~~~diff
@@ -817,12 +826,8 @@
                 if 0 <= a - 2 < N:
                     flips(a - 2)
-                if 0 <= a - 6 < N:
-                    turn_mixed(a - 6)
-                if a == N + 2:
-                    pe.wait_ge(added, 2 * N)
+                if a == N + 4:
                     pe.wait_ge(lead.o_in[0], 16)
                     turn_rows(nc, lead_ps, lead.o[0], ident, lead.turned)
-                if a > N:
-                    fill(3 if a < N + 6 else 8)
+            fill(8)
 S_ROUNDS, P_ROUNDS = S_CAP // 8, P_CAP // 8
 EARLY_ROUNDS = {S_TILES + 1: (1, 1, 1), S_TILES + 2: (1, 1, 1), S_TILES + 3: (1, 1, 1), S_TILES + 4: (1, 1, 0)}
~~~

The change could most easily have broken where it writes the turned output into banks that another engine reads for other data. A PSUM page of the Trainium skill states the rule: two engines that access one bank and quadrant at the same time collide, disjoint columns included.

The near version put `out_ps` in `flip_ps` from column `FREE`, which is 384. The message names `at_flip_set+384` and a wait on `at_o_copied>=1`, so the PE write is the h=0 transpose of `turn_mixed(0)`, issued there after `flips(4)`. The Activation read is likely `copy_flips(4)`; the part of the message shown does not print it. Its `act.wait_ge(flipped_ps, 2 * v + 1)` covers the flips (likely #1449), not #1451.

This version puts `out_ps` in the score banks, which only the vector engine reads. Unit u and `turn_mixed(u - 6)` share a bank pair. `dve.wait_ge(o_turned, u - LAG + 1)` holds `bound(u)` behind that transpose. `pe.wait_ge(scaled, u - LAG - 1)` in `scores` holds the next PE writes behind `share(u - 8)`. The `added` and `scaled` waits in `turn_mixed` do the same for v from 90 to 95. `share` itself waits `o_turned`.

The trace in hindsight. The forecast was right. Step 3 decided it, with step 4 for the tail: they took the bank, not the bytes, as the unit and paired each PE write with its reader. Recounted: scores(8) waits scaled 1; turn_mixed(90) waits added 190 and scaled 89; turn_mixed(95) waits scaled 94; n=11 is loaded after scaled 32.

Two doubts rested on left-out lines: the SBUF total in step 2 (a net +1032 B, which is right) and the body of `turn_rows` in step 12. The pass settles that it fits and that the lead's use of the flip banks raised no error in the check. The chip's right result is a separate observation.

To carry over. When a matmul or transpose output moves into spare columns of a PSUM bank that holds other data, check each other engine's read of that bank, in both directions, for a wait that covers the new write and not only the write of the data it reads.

════

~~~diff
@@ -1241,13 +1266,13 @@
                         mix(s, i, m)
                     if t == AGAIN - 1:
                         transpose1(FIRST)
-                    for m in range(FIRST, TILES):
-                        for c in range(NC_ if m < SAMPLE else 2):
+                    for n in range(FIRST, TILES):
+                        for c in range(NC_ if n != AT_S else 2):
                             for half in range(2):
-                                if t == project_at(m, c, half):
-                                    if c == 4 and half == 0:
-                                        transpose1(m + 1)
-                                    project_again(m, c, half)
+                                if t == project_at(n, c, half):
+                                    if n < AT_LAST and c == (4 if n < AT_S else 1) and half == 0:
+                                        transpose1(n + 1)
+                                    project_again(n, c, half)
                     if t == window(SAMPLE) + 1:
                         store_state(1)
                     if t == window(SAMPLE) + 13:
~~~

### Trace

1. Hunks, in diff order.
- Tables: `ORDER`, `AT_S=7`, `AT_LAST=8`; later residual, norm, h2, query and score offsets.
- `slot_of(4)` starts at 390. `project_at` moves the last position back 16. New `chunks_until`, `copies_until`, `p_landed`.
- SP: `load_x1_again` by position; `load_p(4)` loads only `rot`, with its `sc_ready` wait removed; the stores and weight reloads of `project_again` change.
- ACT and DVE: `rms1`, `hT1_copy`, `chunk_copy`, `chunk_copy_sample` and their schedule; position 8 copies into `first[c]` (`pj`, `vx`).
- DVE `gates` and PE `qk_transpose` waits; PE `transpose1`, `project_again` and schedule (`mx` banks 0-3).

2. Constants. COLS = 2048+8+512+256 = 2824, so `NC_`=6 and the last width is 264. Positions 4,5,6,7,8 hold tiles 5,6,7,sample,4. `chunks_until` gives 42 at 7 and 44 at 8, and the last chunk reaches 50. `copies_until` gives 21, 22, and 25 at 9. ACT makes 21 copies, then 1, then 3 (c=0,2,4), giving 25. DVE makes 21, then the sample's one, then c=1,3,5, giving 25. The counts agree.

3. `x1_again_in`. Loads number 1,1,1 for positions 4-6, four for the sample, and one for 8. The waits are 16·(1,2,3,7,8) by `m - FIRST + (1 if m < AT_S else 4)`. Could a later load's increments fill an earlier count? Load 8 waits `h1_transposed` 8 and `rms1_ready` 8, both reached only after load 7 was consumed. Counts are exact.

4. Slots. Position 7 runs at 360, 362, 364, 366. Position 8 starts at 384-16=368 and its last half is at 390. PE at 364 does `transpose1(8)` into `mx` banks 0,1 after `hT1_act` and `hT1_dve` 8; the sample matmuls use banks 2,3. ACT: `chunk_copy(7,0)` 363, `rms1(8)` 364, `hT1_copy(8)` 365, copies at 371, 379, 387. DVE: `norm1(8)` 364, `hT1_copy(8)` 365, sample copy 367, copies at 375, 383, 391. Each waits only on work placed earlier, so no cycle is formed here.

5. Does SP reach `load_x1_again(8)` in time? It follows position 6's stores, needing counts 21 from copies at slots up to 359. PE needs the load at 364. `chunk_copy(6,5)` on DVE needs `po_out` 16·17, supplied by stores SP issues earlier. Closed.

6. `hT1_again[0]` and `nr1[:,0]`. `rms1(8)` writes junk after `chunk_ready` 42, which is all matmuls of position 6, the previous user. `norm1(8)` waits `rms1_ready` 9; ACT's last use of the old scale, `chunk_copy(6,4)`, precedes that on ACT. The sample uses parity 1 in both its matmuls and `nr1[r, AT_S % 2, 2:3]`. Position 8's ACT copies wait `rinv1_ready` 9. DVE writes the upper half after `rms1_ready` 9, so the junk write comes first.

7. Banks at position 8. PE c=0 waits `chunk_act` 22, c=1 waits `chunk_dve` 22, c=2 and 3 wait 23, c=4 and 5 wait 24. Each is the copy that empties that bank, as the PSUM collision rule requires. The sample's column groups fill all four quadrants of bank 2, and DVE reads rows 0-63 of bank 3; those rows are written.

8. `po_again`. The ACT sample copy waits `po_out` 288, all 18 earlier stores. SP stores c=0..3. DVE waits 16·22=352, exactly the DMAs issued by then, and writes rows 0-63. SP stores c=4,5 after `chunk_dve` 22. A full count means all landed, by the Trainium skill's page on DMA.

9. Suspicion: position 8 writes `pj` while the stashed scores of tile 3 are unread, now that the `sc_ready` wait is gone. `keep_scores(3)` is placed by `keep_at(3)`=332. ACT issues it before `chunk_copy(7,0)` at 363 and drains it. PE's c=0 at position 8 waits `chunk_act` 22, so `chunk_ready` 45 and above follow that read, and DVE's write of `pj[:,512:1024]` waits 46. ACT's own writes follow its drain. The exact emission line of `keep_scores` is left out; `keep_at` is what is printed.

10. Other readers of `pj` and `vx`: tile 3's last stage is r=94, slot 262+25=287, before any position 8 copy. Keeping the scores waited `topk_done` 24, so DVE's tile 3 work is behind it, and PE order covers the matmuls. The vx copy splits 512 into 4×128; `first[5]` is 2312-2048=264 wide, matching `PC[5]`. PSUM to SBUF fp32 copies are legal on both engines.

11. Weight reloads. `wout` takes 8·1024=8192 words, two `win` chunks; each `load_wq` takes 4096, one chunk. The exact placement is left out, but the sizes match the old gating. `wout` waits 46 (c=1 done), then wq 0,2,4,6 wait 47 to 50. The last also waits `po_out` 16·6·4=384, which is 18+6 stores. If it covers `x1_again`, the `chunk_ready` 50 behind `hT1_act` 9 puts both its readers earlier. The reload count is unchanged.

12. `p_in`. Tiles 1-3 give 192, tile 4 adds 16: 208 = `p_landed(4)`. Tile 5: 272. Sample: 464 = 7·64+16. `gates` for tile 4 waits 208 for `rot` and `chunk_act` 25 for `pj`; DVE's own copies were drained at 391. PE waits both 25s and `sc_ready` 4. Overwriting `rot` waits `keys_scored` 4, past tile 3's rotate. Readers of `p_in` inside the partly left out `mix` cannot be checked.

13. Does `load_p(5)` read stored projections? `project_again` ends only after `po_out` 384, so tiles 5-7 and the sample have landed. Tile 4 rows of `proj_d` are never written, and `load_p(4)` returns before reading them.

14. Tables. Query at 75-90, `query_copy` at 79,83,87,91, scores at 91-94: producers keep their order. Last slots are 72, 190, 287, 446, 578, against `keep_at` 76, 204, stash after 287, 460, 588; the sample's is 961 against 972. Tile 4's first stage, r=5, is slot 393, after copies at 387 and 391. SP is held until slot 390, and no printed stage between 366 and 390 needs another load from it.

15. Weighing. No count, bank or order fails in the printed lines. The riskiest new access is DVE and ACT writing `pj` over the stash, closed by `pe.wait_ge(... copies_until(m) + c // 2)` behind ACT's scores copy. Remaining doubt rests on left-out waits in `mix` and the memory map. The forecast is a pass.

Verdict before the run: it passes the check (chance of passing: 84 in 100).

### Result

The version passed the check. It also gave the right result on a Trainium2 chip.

════

-- Task to carry out --
The answer must consist of each line in the entries above that includes "have".

-- Solution to this problem --
The change could most easily have broken where it writes the turned output into banks that another engine reads for other data. A PSUM page of the Trainium skill states the rule: two engines that access one bank and quadrant at the same time collide, disjoint columns included.
13. Does `load_p(5)` read stored projections? `project_again` ends only after `po_out` 384, so tiles 5-7 and the sample have landed. Tile 4 rows of `proj_d` are never written, and `load_p(4)` returns before reading them.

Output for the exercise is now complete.